-- What the task requires --
Within the material below, transcribe exactly the lines from the one holding "PAST_LEN = 16384" through the one holding "key = jax.random.key(seed)", keeping both ends and skipping the rest.
== Raw data
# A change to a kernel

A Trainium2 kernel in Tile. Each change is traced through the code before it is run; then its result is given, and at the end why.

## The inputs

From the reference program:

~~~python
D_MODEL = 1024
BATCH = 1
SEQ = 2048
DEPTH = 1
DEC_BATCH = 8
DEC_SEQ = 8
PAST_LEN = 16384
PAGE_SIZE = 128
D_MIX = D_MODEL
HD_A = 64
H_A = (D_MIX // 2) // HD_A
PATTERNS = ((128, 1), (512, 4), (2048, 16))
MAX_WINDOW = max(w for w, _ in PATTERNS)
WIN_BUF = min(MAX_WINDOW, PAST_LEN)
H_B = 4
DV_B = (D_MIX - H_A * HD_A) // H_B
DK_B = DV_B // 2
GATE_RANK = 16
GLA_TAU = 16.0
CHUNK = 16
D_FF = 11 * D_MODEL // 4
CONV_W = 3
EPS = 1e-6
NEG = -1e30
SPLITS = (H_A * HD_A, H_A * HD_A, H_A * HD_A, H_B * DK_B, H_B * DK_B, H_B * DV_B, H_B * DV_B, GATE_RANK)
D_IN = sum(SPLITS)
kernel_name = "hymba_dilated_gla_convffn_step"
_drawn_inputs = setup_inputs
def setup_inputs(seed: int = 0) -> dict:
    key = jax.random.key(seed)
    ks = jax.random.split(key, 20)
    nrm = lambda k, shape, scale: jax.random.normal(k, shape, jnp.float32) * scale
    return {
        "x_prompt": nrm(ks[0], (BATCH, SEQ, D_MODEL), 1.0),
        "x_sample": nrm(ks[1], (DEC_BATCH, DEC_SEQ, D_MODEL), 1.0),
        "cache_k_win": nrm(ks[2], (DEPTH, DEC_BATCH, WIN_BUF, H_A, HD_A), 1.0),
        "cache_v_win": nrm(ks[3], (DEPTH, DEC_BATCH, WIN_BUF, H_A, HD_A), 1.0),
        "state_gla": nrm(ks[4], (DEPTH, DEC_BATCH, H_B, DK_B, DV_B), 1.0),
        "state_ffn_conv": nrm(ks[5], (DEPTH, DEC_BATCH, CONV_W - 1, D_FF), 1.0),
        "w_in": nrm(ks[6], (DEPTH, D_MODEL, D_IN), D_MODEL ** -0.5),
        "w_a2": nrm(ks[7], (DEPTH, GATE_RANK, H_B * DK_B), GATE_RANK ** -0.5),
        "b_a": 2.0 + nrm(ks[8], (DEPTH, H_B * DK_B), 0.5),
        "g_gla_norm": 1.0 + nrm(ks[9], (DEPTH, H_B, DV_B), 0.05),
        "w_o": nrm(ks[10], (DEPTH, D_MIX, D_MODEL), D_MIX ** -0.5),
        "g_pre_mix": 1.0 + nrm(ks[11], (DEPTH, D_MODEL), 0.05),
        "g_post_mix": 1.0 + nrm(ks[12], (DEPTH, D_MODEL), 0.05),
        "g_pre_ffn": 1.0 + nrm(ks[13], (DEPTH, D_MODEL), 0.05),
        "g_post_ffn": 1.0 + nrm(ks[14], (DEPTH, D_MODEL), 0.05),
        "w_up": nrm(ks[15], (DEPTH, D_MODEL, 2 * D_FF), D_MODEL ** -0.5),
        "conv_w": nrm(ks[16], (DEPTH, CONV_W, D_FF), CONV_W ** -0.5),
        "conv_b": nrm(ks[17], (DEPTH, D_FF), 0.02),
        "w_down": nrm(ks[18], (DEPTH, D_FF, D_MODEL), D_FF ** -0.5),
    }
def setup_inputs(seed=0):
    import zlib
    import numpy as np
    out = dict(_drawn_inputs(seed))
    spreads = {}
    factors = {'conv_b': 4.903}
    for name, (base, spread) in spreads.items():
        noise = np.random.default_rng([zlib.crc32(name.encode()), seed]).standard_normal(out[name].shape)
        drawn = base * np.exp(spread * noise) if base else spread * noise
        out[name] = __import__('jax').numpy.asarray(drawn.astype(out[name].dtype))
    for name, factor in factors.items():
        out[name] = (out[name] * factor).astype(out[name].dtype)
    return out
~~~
====
-- Result of this exercise --
PAST_LEN = 16384
PAGE_SIZE = 128
D_MIX = D_MODEL
HD_A = 64
H_A = (D_MIX // 2) // HD_A
PATTERNS = ((128, 1), (512, 4), (2048, 16))
MAX_WINDOW = max(w for w, _ in PATTERNS)
WIN_BUF = min(MAX_WINDOW, PAST_LEN)
H_B = 4
DV_B = (D_MIX - H_A * HD_A) // H_B
DK_B = DV_B // 2
GATE_RANK = 16
GLA_TAU = 16.0
CHUNK = 16
D_FF = 11 * D_MODEL // 4
CONV_W = 3
EPS = 1e-6
NEG = -1e30
SPLITS = (H_A * HD_A, H_A * HD_A, H_A * HD_A, H_B * DK_B, H_B * DK_B, H_B * DV_B, H_B * DV_B, GATE_RANK)
D_IN = sum(SPLITS)
kernel_name = "hymba_dilated_gla_convffn_step"
_drawn_inputs = setup_inputs
def setup_inputs(seed: int = 0) -> dict:
    key = jax.random.key(seed)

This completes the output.